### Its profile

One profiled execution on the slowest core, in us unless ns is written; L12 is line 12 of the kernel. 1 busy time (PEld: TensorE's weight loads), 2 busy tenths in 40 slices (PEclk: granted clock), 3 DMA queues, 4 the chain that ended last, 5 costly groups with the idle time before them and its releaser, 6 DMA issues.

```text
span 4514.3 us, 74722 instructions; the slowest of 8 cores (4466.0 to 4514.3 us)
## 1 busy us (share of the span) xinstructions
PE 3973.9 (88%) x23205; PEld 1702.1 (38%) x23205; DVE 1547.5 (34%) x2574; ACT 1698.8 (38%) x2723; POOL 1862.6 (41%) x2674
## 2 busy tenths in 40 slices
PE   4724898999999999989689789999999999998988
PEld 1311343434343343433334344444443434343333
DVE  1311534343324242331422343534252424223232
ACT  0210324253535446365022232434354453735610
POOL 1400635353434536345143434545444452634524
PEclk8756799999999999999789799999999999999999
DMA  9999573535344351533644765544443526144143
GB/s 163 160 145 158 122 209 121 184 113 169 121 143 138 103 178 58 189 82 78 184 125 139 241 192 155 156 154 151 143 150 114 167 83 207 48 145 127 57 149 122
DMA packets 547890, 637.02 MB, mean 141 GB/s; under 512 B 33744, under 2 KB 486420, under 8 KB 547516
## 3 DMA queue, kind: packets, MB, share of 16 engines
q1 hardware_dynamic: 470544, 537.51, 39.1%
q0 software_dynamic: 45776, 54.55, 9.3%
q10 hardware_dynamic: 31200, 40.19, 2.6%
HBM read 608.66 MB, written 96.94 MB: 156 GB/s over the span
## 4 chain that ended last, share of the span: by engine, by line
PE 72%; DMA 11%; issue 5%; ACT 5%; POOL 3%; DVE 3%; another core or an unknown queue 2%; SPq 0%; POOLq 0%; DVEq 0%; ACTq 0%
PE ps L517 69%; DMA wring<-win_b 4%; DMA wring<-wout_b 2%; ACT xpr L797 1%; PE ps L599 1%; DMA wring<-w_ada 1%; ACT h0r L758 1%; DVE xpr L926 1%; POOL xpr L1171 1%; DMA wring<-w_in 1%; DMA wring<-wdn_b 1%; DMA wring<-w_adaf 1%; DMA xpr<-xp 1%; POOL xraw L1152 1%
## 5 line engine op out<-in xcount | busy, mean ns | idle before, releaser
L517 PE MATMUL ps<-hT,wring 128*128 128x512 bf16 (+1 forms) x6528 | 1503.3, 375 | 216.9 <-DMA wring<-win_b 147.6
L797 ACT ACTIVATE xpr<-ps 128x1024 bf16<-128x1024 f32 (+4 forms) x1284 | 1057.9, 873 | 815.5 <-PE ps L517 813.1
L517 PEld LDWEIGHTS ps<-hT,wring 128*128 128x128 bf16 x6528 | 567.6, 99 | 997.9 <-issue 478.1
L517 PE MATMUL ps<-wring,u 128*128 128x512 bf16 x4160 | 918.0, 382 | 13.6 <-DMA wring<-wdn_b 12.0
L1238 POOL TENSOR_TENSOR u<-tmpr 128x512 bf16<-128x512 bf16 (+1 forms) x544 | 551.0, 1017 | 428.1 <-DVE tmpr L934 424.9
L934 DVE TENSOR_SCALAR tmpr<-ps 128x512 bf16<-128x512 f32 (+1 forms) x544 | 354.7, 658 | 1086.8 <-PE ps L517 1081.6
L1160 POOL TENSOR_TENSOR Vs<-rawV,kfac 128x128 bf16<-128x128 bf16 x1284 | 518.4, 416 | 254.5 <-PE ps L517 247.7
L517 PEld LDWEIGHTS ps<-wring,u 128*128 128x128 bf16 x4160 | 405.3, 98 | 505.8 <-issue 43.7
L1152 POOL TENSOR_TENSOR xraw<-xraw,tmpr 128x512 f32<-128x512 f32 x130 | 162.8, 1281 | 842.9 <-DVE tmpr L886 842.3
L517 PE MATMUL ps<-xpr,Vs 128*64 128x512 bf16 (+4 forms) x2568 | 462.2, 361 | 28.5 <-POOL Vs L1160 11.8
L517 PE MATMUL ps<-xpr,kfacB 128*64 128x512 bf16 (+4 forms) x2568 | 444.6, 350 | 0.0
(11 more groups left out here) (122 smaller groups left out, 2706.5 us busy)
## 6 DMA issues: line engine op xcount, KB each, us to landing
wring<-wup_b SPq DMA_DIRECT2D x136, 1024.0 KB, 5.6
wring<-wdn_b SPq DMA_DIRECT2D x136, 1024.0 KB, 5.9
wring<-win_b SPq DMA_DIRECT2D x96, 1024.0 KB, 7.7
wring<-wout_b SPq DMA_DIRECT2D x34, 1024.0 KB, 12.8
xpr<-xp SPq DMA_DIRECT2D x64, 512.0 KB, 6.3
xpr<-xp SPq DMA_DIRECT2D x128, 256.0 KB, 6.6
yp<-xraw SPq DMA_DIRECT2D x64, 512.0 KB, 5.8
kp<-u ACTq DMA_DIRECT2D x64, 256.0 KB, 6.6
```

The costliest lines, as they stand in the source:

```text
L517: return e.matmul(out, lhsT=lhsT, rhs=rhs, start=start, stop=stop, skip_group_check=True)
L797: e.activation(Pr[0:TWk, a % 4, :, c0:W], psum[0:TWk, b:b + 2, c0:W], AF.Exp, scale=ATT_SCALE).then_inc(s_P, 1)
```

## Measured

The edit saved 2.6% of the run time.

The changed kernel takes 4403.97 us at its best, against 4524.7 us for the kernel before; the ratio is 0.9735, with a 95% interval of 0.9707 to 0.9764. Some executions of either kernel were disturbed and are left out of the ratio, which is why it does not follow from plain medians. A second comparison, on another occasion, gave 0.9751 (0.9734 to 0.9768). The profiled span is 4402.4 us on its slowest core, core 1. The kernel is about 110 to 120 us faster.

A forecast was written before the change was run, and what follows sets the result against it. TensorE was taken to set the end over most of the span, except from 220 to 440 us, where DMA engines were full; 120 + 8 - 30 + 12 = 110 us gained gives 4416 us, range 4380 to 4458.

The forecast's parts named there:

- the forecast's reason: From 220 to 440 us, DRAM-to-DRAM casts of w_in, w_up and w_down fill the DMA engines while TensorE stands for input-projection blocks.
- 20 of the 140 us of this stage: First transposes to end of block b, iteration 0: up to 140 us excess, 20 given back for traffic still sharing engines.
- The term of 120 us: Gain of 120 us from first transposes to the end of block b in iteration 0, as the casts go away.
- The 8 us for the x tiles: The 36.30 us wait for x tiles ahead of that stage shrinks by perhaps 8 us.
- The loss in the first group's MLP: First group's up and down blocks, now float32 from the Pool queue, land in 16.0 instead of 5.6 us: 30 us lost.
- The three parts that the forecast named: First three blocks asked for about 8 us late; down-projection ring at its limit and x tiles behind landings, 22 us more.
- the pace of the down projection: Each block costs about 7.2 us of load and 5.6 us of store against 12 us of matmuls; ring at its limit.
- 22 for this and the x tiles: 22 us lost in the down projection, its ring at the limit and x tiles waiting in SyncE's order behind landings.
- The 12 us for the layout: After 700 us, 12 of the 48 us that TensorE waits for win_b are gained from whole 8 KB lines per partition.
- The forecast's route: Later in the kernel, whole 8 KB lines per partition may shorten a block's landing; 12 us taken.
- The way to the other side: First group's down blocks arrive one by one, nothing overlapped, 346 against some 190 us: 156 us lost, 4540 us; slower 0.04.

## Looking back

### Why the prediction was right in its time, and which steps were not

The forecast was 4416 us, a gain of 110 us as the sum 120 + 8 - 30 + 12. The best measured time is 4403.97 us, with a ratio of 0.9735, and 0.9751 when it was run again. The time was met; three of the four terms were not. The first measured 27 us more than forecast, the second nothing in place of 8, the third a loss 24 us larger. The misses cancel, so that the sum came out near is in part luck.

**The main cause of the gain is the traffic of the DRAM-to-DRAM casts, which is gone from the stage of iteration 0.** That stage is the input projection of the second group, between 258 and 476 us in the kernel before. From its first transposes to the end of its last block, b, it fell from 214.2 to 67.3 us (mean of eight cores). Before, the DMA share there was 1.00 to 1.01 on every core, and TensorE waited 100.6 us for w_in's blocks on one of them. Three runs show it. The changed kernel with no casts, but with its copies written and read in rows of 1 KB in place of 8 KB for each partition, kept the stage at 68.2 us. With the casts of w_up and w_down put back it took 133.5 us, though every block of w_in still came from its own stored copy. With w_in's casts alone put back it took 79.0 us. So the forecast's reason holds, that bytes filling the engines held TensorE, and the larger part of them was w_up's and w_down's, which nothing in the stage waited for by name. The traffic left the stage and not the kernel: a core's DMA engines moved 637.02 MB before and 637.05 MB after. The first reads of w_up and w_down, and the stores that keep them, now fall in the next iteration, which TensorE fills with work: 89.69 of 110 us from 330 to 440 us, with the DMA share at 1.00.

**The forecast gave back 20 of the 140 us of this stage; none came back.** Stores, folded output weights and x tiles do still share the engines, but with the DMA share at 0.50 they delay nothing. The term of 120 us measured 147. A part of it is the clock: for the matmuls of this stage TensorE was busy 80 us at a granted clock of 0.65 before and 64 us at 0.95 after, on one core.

-=-=-

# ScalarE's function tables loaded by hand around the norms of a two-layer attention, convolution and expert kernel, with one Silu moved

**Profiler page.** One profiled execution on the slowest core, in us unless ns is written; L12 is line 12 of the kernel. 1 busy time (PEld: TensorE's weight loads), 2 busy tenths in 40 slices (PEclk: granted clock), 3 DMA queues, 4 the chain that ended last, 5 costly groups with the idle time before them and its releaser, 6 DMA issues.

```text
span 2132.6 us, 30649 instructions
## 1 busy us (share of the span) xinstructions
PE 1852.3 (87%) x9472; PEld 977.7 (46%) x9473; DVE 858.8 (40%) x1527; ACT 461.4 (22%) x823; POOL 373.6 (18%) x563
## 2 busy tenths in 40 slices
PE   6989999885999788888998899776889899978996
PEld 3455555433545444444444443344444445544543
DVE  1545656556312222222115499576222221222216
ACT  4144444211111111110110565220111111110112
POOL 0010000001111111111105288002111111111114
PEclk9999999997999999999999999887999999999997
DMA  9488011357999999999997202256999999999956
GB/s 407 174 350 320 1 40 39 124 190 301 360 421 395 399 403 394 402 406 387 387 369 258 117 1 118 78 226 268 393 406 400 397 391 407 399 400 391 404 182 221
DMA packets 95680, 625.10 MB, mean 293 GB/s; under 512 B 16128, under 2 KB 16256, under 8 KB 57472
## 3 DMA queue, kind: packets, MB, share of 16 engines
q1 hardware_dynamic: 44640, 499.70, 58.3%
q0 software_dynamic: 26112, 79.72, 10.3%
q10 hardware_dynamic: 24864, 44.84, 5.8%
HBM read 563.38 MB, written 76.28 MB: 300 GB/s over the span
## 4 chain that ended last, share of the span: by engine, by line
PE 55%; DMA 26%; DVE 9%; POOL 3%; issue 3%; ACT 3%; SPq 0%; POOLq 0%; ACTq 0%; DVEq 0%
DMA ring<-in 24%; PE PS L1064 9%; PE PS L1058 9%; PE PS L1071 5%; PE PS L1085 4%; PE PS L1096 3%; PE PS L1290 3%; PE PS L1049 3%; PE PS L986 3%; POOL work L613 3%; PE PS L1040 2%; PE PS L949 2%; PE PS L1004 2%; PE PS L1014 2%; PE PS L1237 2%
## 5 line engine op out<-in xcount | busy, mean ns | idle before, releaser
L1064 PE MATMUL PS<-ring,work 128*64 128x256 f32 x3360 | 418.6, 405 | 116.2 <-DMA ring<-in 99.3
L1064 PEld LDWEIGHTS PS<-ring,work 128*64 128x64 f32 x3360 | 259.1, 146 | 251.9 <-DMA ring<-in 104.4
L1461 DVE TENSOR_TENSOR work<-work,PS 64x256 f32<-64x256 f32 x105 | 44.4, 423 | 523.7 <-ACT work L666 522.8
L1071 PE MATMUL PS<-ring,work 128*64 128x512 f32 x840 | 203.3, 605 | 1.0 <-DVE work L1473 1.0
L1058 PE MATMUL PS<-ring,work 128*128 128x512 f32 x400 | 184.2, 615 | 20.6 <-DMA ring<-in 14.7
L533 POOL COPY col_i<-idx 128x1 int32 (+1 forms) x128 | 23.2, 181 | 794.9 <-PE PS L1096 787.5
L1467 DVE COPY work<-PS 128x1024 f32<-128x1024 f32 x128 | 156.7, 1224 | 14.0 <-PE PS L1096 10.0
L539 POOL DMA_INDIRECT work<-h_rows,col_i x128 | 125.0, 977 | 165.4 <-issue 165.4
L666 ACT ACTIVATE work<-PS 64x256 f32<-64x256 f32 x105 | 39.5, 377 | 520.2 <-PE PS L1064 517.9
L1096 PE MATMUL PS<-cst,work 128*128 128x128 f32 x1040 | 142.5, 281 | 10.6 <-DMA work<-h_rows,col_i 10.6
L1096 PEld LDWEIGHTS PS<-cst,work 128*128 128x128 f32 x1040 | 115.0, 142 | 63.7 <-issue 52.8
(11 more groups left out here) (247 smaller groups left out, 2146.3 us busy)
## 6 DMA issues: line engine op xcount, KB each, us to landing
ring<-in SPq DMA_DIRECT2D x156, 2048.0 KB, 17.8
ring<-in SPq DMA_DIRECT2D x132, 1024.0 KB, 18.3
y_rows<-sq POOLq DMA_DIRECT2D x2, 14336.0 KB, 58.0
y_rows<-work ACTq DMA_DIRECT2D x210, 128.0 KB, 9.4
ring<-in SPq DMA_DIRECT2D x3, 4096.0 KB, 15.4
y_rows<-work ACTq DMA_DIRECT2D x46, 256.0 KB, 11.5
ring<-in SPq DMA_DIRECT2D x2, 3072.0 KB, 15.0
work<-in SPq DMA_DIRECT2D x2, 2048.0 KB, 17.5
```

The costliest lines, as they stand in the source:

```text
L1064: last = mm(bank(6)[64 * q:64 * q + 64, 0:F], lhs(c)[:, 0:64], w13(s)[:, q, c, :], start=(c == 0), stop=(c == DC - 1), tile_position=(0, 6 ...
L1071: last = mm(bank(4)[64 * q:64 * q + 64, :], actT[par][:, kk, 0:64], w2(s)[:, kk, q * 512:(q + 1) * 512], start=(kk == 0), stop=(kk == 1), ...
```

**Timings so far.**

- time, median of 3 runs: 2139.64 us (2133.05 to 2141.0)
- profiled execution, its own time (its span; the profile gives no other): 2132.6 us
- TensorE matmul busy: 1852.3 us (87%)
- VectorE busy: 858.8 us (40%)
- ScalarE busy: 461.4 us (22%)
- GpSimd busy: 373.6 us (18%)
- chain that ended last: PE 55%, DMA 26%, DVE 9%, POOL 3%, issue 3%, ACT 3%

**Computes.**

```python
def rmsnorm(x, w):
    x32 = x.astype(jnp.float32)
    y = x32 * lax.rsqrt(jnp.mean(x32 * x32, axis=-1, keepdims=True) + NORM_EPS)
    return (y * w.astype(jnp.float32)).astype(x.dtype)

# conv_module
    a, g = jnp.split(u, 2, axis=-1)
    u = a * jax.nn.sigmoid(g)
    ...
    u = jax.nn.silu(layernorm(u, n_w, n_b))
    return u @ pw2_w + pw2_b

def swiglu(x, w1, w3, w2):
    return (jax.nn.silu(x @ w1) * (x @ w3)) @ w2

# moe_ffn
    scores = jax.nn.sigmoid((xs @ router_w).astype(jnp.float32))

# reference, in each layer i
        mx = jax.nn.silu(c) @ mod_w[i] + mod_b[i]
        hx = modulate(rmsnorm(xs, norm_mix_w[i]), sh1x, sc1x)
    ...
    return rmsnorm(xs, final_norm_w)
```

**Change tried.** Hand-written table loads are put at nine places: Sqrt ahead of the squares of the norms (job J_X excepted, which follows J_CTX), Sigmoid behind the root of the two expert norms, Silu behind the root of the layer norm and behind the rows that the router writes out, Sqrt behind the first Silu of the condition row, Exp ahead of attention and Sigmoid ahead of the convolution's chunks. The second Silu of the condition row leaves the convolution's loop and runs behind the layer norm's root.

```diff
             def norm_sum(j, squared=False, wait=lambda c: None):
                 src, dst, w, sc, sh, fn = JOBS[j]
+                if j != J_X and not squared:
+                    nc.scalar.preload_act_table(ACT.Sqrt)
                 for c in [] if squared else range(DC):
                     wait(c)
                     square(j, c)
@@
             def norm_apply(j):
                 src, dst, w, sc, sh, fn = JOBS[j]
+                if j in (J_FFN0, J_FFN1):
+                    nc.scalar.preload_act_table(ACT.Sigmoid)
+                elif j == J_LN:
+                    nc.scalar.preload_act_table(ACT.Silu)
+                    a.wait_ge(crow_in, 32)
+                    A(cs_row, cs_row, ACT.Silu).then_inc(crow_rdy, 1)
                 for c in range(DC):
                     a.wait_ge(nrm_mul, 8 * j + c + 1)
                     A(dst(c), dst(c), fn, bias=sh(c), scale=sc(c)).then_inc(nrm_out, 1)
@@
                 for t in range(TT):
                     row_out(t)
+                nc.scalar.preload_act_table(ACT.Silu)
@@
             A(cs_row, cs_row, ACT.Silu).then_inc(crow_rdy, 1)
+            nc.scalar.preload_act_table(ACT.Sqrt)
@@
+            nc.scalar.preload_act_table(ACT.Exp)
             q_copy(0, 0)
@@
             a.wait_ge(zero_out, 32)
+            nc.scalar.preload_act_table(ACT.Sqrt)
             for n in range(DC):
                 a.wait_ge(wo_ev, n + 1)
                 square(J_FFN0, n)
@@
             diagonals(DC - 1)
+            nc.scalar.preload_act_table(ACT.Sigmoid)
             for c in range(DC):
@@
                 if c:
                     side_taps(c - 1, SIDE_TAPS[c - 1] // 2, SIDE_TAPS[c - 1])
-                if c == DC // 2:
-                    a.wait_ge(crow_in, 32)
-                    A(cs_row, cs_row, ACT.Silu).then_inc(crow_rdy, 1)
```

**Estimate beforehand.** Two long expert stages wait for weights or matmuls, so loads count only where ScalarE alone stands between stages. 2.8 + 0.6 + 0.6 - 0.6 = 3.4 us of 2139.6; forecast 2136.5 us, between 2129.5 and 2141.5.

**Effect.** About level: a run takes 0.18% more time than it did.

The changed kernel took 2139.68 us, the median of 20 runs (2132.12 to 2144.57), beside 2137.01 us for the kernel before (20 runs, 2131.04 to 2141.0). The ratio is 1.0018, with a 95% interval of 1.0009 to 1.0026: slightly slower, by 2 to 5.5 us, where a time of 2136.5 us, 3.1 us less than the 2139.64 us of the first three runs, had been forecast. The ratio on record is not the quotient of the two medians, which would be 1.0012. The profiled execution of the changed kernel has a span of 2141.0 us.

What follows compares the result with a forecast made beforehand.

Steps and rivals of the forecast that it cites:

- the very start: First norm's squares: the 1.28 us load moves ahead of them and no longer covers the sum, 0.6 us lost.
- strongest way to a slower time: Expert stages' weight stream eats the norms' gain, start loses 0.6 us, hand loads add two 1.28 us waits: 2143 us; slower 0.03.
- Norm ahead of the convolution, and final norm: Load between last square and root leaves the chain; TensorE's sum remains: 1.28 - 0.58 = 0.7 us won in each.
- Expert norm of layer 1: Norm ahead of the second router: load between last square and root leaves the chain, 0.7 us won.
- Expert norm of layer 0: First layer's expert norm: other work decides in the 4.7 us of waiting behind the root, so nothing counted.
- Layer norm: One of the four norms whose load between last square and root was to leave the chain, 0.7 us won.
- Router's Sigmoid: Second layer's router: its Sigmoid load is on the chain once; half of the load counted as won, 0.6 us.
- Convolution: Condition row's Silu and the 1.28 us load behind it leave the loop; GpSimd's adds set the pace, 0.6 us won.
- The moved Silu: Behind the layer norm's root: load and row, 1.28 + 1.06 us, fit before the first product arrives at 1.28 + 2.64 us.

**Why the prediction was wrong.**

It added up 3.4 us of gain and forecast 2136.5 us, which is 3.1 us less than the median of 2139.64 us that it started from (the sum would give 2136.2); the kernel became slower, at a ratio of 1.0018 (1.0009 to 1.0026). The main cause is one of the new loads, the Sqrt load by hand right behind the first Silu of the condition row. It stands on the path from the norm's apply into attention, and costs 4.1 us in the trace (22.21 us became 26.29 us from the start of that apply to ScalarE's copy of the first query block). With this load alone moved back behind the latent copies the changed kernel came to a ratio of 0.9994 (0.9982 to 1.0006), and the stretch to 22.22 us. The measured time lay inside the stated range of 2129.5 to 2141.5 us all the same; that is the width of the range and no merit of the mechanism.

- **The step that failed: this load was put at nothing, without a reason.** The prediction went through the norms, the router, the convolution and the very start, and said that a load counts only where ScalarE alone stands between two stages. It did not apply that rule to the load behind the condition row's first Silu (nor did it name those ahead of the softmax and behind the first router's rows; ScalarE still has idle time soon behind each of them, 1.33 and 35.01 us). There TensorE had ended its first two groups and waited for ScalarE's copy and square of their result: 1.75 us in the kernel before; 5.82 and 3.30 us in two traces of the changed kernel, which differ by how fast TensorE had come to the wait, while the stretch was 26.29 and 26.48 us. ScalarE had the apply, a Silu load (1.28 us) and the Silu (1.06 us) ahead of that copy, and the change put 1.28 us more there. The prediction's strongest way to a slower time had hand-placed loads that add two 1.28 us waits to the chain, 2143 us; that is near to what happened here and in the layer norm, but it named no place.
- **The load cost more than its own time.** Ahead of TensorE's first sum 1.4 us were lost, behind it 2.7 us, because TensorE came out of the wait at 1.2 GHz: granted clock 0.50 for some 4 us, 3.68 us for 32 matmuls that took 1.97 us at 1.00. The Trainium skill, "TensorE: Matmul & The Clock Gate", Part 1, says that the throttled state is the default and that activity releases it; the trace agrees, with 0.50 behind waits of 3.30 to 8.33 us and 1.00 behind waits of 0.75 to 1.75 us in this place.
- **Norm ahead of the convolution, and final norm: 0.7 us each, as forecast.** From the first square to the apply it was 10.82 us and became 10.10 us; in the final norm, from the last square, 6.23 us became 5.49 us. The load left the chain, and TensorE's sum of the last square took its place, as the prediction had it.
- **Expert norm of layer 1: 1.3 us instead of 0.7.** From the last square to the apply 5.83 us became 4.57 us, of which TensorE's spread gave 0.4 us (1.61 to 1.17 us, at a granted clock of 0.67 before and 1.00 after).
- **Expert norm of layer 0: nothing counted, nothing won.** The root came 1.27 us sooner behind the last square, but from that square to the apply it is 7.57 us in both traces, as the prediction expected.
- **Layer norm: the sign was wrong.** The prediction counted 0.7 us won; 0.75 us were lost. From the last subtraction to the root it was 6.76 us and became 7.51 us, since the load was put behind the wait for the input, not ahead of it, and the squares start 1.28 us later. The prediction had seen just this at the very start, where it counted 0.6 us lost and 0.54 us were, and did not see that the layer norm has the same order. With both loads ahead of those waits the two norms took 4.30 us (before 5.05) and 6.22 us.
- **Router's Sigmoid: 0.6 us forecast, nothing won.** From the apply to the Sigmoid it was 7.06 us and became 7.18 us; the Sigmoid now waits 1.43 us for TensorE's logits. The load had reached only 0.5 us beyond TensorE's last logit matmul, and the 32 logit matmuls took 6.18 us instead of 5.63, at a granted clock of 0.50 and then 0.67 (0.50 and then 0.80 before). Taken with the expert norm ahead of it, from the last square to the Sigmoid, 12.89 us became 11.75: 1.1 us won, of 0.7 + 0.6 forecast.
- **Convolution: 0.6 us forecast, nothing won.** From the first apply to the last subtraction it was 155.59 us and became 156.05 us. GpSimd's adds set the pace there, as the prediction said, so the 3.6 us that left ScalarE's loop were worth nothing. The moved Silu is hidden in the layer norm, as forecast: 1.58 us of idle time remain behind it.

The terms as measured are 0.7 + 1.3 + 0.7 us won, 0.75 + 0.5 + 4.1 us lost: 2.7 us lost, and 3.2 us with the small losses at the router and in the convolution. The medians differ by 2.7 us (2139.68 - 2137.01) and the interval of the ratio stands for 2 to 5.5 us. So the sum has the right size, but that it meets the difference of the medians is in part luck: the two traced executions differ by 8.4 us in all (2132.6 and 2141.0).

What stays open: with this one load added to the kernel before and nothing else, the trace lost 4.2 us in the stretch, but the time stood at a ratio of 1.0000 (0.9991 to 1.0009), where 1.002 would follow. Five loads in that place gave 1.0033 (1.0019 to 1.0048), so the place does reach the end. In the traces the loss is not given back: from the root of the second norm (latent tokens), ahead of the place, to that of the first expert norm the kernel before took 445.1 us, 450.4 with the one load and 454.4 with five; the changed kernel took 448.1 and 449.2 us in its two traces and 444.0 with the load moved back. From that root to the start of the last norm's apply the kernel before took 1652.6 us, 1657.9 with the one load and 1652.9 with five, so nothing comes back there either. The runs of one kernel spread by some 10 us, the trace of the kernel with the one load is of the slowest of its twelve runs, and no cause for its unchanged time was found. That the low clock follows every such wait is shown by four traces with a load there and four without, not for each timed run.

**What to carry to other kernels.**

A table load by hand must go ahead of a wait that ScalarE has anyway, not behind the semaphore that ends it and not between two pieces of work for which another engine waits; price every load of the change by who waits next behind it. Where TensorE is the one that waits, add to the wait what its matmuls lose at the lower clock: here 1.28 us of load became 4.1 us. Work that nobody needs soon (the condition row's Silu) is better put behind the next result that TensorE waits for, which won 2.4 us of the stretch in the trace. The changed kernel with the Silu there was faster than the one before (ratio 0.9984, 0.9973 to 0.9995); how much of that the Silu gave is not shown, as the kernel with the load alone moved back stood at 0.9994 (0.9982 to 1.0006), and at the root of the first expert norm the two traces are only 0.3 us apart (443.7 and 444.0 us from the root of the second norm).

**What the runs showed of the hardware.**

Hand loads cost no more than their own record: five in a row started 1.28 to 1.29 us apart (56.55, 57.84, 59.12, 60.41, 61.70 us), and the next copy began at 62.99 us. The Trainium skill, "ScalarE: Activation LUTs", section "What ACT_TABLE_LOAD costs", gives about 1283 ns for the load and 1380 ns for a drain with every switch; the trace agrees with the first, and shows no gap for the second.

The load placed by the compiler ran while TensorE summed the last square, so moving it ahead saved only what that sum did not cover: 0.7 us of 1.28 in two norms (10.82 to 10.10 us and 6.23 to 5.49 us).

-=-=-

Of the entries above, repeat exactly the lines between the line with "The edit saved 2.6% of the run time." and the line with "The changed kernel takes", inclusive, and no others.

The edit saved 2.6% of the run time.

The changed kernel takes 4403.97 us at its best, against 4524.7 us for the kernel before; the ratio is 0.9735, with a 95% interval of 0.9707 to 0.9764. Some executions of either kernel were disturbed and are left out of the ratio, which is why it does not follow from plain medians. A second comparison, on another occasion, gave 0.9751 (0.9734 to 0.9768). The profiled span is 4402.4 us on its slowest core, core 1. The kernel is about 110 to 120 us faster.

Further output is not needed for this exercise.